→ WORK REQUEST:
Among the records below, find the line that has "vs = gather(vb, top_idx)"; from there, give the lines again exactly, and stop after the line that has "m_s = (top_val".

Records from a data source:
╔══

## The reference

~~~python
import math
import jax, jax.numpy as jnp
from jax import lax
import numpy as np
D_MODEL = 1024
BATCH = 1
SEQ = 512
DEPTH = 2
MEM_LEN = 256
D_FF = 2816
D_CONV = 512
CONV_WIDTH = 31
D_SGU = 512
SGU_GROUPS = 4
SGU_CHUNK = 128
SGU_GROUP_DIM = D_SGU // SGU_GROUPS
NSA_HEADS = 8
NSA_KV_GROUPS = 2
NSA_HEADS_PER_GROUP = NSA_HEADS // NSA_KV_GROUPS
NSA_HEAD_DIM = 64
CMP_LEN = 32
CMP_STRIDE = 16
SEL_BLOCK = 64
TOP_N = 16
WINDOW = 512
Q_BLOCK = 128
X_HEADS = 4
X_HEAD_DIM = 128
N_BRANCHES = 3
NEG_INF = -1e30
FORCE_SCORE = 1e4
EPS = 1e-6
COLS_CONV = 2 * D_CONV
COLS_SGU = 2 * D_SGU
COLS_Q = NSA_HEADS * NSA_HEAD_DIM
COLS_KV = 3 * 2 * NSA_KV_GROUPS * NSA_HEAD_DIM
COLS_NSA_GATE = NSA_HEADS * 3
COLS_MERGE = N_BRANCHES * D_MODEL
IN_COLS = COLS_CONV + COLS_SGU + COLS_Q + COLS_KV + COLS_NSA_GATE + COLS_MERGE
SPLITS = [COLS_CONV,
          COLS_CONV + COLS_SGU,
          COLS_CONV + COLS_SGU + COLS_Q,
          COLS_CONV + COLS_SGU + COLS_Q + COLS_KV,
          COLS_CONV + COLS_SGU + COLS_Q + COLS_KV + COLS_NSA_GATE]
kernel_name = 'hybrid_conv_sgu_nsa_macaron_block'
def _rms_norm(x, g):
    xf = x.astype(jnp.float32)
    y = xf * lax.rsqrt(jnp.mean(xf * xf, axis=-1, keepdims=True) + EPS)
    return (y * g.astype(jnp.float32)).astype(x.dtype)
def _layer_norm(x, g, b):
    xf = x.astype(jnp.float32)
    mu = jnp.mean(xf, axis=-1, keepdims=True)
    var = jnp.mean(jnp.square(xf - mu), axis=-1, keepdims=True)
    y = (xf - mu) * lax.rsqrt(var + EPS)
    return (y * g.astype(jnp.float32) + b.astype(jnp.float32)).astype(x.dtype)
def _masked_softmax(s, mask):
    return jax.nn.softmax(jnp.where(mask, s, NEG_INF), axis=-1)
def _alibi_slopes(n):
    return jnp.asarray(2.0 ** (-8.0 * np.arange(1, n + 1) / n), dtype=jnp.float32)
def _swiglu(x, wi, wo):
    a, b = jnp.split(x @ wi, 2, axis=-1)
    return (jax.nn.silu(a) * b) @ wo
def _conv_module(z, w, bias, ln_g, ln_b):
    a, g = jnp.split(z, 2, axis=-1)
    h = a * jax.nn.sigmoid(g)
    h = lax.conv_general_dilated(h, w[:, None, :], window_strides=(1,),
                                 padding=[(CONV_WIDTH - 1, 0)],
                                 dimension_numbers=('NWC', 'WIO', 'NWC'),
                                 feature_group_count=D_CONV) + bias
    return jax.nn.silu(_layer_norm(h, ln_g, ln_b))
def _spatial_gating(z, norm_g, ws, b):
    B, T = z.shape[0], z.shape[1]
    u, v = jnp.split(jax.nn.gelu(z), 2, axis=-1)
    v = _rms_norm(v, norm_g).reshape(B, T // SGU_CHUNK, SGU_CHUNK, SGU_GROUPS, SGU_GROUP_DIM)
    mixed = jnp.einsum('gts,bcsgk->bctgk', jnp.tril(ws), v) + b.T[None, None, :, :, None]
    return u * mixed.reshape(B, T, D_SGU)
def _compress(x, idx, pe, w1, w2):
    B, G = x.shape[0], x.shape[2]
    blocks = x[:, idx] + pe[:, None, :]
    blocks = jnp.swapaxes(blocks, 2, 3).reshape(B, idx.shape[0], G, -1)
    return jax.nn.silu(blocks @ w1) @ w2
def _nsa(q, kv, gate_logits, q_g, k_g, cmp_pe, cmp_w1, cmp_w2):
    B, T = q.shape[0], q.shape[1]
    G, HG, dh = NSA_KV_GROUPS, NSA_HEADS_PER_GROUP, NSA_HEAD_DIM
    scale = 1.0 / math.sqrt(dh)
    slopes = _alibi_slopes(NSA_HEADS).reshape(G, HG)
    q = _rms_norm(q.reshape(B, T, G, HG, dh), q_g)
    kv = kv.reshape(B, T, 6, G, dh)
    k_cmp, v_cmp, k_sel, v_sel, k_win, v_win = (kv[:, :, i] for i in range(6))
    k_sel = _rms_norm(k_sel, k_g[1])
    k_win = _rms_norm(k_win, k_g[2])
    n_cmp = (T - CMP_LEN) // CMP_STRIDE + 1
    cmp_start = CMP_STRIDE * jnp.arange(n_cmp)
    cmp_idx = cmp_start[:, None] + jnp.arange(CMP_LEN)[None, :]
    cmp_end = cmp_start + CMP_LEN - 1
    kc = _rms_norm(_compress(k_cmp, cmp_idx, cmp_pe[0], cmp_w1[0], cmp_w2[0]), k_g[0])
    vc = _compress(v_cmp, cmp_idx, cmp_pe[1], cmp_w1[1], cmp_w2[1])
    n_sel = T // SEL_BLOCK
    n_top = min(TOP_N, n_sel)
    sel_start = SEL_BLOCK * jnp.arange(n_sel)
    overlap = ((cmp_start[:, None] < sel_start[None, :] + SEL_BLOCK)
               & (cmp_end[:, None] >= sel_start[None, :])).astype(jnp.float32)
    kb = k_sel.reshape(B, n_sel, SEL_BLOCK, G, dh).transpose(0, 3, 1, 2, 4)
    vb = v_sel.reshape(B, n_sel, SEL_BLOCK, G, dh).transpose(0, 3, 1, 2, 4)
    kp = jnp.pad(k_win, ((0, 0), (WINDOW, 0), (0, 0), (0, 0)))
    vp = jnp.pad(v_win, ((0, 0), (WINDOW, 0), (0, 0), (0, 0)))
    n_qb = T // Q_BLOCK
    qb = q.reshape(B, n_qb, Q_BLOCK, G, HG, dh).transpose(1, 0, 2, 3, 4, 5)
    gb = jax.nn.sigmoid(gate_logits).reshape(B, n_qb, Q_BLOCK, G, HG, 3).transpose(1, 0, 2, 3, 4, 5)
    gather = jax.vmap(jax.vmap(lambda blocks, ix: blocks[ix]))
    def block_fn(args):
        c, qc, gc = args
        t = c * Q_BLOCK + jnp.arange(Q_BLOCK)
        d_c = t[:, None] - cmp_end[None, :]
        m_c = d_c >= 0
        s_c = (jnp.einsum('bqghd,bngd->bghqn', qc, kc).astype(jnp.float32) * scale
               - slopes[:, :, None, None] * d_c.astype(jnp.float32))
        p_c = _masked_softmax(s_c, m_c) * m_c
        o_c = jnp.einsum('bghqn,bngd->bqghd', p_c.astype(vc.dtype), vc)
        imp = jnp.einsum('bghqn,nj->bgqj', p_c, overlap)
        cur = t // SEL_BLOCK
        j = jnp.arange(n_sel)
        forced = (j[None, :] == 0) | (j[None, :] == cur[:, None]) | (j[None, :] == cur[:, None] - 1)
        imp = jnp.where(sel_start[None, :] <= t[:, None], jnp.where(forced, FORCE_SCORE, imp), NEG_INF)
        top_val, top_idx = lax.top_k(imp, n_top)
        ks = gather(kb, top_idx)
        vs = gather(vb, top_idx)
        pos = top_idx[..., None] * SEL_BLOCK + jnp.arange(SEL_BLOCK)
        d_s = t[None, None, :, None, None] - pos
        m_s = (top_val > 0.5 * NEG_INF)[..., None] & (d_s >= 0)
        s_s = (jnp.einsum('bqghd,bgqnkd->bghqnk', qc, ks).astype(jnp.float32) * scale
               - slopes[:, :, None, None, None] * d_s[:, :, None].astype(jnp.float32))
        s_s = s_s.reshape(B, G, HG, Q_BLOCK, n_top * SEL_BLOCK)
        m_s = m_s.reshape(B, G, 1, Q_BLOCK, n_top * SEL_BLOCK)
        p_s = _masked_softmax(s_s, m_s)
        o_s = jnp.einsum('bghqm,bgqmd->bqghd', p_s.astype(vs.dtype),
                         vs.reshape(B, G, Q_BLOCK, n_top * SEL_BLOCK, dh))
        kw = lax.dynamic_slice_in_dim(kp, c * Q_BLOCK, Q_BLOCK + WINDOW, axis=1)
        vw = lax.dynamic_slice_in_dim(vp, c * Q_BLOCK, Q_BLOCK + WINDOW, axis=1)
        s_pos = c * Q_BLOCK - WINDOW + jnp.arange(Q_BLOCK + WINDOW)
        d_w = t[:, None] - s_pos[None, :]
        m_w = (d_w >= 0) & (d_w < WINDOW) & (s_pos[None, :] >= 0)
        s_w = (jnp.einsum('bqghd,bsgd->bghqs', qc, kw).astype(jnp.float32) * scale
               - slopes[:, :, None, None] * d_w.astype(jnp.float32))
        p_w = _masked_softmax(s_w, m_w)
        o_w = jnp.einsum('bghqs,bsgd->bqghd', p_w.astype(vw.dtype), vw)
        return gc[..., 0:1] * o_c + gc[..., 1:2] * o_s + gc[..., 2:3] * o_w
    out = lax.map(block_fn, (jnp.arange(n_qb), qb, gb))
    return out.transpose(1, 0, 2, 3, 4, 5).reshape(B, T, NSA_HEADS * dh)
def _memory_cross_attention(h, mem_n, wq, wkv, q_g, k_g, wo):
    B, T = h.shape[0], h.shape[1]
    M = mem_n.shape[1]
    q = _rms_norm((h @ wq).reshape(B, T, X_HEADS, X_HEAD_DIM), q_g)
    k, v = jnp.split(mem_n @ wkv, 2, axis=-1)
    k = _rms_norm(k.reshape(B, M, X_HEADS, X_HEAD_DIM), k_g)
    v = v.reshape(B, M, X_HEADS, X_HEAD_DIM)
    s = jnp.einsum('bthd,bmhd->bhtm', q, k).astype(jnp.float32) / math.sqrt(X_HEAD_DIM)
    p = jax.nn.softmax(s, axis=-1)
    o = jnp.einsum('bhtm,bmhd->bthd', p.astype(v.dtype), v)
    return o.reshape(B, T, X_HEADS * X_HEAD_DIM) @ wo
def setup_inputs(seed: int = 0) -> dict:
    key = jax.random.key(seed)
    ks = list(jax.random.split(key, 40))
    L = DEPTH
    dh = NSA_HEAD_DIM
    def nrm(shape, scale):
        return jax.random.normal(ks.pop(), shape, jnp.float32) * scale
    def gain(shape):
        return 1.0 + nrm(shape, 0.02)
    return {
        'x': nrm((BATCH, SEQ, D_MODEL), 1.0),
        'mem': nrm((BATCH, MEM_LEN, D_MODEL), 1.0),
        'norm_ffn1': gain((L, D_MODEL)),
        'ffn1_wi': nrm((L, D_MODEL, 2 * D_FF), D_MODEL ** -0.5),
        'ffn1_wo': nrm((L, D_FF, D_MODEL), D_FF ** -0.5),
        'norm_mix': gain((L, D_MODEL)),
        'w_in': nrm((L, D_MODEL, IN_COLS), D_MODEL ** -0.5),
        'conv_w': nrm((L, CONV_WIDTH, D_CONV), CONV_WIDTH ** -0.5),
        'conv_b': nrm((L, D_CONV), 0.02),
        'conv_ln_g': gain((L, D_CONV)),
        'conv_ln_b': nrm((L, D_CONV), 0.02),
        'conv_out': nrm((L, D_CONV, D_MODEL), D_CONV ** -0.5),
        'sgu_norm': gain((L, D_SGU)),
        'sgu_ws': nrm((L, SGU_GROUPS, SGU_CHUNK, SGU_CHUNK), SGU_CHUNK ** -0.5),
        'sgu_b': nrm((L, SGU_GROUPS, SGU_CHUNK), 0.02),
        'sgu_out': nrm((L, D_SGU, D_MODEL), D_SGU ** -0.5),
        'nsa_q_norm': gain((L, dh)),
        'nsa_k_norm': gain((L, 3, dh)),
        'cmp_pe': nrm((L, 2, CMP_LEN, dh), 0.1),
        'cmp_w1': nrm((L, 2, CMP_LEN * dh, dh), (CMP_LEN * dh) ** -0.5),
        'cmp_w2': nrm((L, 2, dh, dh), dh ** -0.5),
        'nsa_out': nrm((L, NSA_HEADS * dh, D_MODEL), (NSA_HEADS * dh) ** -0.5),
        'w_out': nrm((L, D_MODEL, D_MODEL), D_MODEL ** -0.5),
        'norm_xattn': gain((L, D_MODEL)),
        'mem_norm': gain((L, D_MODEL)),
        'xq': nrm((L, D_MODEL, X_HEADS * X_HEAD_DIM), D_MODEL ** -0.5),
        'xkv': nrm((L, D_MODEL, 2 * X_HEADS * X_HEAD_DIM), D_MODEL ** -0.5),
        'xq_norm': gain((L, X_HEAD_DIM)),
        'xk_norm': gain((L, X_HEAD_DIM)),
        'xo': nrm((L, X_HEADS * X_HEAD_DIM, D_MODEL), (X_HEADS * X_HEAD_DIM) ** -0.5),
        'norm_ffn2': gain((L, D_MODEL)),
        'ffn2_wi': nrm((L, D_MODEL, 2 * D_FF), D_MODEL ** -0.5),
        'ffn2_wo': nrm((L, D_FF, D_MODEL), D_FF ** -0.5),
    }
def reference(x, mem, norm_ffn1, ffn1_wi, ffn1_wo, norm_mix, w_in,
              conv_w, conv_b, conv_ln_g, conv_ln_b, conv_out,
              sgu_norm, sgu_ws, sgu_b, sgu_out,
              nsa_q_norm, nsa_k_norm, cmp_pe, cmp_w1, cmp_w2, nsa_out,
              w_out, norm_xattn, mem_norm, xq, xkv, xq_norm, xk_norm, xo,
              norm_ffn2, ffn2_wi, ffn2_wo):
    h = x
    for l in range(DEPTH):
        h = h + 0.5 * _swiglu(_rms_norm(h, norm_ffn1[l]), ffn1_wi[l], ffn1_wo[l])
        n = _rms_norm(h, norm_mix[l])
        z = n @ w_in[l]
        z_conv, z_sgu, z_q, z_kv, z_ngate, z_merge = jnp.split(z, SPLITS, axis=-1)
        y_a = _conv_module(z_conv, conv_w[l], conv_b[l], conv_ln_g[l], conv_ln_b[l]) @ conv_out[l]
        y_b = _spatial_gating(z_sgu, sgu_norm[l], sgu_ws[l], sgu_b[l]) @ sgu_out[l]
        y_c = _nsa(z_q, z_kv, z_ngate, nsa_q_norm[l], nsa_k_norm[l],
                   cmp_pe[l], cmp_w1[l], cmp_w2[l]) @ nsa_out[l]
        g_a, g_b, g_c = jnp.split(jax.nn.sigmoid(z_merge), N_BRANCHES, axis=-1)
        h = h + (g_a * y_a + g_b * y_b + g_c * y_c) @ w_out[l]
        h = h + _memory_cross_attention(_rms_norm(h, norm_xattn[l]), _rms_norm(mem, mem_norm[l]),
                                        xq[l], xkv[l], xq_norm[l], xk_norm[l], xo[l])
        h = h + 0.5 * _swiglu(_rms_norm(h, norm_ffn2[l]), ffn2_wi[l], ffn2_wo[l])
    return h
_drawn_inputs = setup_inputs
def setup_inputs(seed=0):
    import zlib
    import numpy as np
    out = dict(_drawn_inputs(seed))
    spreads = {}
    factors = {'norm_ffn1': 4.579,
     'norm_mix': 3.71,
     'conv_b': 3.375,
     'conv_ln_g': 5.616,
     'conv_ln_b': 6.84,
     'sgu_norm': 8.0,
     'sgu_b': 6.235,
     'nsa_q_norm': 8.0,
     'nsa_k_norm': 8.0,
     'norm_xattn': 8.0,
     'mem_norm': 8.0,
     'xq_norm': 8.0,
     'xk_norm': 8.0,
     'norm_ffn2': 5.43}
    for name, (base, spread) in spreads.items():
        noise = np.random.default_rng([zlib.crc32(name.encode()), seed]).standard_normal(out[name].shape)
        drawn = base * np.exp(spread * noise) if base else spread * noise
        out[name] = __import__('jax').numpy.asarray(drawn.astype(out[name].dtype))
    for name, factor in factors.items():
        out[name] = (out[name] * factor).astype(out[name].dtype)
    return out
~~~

╚══

→ REPLY:
        vs = gather(vb, top_idx)
        pos = top_idx[..., None] * SEL_BLOCK + jnp.arange(SEL_BLOCK)
        d_s = t[None, None, :, None, None] - pos
        m_s = (top_val > 0.5 * NEG_INF)[..., None] & (d_s >= 0)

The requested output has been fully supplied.